ACTIVITY: Below are the records. List every line holding the word "POOL".

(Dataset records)
================

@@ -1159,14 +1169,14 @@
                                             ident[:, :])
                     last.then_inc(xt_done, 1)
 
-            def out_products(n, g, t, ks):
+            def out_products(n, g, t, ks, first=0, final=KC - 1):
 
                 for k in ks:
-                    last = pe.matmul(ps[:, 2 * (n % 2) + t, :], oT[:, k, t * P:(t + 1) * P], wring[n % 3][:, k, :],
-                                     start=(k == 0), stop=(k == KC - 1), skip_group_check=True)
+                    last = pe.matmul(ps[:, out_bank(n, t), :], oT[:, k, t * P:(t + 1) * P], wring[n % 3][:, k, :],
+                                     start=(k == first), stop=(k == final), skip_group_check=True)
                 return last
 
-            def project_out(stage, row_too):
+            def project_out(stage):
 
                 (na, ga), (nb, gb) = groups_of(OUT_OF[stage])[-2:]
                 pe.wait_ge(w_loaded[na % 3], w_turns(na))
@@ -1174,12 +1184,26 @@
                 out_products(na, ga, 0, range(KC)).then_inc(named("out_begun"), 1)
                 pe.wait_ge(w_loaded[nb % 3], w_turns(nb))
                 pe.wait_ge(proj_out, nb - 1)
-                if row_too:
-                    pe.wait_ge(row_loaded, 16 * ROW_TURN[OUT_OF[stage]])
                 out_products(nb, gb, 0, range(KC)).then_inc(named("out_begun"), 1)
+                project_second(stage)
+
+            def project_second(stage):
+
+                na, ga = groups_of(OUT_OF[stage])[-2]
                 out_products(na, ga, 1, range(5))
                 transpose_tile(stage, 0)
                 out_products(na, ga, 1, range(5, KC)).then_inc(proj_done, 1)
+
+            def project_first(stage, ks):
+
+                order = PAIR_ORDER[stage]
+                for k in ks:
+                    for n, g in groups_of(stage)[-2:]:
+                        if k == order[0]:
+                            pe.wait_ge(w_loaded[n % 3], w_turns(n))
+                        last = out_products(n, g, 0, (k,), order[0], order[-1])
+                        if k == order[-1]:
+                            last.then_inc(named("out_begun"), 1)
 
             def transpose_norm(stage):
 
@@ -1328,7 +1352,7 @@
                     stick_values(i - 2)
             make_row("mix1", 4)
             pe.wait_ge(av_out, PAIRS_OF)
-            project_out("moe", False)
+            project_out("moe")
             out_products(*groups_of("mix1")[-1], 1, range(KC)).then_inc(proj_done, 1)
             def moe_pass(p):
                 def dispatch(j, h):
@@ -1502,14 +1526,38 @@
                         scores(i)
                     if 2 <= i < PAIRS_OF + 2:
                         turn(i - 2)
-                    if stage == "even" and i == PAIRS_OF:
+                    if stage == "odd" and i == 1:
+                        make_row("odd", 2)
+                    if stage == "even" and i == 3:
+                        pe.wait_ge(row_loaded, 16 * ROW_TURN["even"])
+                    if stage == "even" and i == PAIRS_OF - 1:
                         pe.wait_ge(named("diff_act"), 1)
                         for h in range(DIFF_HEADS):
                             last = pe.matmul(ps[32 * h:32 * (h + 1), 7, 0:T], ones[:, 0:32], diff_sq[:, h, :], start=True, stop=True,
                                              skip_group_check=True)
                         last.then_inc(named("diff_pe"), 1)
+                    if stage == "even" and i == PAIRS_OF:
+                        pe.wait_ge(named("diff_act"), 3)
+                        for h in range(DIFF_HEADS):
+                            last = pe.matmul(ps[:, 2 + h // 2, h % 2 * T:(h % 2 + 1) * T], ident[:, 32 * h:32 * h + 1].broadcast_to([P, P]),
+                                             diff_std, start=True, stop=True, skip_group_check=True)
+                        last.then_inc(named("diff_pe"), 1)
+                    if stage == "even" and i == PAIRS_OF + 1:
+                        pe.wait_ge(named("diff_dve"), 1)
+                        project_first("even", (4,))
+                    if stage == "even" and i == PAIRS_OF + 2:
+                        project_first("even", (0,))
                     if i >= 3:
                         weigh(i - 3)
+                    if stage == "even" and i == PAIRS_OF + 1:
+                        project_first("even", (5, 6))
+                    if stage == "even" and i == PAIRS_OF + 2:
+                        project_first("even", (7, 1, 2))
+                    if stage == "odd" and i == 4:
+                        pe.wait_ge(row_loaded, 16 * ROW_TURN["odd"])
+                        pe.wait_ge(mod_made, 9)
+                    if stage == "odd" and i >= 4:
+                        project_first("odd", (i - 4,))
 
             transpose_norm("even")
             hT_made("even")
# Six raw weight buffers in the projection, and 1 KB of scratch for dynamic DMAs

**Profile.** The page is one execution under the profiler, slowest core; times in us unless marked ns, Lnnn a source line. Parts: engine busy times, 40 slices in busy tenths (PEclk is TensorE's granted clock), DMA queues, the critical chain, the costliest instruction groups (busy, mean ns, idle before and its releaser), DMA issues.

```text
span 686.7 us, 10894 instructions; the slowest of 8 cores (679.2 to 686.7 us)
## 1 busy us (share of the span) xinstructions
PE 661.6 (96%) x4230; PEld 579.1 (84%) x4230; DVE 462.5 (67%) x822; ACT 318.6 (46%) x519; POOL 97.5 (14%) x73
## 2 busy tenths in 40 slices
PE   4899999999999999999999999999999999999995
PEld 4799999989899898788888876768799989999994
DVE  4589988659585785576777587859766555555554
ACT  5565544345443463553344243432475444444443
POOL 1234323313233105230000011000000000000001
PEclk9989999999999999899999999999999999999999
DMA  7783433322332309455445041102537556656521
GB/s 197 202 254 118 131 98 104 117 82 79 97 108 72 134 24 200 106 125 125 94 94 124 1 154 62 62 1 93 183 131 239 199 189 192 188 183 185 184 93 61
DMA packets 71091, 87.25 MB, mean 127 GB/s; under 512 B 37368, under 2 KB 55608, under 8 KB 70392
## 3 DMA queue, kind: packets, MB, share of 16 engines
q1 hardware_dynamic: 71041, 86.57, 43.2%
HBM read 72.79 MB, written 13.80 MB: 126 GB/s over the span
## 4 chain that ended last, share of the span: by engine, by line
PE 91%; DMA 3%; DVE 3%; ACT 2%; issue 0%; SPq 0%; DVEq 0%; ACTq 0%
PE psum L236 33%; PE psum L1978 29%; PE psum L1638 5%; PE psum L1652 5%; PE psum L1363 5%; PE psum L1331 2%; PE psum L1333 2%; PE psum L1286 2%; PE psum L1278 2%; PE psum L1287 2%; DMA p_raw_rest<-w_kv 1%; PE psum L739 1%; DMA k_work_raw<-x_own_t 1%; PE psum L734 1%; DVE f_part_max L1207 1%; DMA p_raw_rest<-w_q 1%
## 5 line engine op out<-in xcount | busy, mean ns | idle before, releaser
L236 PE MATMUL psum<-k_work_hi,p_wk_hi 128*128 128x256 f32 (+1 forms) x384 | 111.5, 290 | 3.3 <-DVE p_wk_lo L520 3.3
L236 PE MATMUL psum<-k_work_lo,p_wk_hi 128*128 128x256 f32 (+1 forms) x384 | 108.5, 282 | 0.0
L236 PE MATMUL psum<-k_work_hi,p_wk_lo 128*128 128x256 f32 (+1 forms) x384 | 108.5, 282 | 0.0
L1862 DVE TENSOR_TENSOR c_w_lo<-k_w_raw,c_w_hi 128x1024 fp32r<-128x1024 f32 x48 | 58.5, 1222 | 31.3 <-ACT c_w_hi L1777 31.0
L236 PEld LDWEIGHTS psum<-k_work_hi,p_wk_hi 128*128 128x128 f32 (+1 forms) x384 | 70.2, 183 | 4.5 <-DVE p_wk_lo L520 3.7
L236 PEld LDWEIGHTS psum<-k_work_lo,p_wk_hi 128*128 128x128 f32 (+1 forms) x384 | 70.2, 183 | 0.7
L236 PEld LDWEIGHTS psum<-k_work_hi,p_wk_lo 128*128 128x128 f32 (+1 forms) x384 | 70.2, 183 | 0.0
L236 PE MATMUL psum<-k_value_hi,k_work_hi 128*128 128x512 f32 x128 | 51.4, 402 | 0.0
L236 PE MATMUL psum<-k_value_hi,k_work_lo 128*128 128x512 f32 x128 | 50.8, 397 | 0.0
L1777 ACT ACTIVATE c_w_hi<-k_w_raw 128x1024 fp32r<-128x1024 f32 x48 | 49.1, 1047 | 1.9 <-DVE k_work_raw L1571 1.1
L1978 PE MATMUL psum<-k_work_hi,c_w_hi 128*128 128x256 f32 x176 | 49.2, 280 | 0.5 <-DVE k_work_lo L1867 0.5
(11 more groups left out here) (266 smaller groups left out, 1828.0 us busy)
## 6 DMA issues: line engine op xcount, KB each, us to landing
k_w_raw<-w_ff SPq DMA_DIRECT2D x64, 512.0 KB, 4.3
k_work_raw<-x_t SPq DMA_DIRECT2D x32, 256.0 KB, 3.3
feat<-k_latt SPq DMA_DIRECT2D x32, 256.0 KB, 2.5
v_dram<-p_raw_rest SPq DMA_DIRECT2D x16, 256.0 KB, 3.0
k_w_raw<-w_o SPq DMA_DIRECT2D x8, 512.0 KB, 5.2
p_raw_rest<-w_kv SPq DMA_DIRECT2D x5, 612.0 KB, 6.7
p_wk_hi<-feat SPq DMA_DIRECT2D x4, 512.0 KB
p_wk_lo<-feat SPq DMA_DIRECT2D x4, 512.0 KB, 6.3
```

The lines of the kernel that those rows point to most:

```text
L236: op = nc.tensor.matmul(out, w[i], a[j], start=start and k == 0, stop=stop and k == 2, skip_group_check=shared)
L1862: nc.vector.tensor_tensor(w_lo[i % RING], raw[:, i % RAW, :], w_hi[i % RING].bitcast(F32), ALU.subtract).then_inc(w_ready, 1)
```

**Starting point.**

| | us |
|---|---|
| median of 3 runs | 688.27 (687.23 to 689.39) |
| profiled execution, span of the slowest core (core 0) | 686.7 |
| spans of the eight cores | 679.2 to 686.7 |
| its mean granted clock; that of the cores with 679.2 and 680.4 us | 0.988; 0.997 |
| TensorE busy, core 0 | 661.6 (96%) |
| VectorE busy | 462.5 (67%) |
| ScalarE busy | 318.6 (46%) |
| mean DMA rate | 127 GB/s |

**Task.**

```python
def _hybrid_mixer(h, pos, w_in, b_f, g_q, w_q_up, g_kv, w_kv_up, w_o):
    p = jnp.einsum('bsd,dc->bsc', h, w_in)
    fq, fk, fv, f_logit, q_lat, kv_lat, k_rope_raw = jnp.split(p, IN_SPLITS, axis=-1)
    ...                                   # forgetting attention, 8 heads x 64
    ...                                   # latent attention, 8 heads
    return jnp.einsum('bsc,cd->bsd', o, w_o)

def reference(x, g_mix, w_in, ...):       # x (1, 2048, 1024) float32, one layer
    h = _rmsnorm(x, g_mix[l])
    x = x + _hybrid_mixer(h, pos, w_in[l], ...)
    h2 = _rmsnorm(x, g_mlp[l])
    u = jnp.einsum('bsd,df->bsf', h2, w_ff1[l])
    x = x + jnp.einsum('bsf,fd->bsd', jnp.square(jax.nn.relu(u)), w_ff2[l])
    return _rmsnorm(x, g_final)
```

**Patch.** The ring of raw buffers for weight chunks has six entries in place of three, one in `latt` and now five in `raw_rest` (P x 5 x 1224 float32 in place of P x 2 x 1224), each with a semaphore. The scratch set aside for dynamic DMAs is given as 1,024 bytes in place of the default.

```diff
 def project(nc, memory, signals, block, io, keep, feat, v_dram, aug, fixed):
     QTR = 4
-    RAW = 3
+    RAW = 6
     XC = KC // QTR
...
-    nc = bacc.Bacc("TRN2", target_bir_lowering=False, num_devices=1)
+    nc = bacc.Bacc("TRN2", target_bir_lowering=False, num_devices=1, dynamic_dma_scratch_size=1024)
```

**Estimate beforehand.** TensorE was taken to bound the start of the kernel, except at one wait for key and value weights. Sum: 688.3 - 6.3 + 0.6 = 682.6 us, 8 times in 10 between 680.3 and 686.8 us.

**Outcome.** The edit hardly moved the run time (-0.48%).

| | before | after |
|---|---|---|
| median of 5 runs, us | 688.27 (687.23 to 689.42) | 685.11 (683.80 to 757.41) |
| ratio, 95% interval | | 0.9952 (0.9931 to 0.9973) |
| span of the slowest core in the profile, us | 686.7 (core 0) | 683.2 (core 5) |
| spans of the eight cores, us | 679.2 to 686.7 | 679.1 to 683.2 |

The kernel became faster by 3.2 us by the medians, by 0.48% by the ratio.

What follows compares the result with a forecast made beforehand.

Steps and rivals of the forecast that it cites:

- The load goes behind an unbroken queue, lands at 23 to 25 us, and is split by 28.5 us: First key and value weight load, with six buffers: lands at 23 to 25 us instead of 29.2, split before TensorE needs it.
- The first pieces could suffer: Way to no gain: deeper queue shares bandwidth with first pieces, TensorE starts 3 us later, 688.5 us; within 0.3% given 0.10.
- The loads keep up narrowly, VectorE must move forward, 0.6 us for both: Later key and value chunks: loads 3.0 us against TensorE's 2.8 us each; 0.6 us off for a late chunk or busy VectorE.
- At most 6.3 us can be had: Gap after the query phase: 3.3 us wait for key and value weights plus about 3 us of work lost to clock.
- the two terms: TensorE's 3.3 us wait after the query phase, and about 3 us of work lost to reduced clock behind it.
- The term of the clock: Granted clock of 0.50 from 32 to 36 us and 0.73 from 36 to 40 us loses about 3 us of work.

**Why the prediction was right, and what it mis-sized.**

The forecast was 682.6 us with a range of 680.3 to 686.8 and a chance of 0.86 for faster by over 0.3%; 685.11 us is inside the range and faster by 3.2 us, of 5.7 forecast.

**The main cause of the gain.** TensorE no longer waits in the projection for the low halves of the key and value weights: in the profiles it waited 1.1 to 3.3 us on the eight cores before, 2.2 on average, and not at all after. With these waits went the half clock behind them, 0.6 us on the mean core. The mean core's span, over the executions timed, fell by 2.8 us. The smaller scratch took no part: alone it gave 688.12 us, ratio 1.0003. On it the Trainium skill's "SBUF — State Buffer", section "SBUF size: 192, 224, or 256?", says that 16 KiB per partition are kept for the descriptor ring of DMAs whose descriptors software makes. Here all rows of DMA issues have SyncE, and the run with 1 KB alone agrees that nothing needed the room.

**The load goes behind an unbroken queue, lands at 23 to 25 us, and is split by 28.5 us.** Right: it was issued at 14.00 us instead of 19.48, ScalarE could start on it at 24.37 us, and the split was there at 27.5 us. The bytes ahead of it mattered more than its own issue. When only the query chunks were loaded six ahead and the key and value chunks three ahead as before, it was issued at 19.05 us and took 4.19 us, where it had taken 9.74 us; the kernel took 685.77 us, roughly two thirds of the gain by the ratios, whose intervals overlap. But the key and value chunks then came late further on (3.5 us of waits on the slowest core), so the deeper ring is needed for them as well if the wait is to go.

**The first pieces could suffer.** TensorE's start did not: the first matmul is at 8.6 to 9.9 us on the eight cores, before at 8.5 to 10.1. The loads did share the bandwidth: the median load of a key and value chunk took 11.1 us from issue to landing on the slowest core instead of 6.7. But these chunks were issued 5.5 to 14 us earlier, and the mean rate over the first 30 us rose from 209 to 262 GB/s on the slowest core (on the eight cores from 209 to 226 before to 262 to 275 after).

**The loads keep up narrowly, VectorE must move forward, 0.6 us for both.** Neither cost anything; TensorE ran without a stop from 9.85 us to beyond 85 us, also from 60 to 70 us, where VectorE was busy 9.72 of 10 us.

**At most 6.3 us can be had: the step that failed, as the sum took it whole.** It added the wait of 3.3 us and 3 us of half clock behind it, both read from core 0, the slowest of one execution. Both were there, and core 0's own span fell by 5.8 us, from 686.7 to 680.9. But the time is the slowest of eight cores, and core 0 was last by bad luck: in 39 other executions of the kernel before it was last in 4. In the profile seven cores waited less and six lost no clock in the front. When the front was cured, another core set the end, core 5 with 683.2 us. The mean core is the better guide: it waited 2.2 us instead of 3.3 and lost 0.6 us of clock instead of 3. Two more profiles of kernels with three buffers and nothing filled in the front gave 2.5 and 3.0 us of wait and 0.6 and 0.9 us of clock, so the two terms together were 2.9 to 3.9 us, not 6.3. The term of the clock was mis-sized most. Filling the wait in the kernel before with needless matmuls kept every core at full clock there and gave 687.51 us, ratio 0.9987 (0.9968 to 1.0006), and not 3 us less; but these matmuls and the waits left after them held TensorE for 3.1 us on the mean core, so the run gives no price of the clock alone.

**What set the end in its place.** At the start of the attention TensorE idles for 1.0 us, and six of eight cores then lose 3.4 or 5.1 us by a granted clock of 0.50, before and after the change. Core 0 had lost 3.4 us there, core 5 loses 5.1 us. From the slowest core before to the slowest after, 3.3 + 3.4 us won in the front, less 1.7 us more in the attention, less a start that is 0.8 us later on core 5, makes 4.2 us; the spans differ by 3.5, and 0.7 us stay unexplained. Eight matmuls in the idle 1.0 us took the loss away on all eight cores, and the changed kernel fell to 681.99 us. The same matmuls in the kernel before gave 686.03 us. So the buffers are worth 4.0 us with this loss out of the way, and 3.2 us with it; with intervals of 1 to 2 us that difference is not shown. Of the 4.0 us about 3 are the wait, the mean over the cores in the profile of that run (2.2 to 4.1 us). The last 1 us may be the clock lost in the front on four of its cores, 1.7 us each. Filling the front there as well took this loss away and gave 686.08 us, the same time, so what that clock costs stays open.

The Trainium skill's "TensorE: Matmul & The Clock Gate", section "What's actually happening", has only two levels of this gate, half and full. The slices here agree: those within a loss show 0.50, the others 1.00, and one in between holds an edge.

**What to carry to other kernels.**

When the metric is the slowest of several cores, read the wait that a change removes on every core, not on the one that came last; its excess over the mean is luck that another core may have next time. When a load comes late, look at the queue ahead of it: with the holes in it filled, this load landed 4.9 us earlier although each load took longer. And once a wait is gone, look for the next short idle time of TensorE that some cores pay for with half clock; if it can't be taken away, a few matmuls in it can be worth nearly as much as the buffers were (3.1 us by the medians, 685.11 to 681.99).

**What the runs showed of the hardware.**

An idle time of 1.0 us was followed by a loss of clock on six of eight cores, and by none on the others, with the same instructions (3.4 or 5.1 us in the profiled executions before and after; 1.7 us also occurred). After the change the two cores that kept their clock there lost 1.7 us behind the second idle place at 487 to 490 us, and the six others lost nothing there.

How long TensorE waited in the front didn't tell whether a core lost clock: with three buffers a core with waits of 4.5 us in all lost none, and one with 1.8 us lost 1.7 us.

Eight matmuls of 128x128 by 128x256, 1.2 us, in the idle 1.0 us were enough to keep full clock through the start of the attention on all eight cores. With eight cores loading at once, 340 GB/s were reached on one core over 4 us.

================

PROBLEM SOLUTION:
PE 661.6 (96%) x4230; PEld 579.1 (84%) x4230; DVE 462.5 (67%) x822; ACT 318.6 (46%) x519; POOL 97.5 (14%) x73
POOL 1234323313233105230000011000000000000001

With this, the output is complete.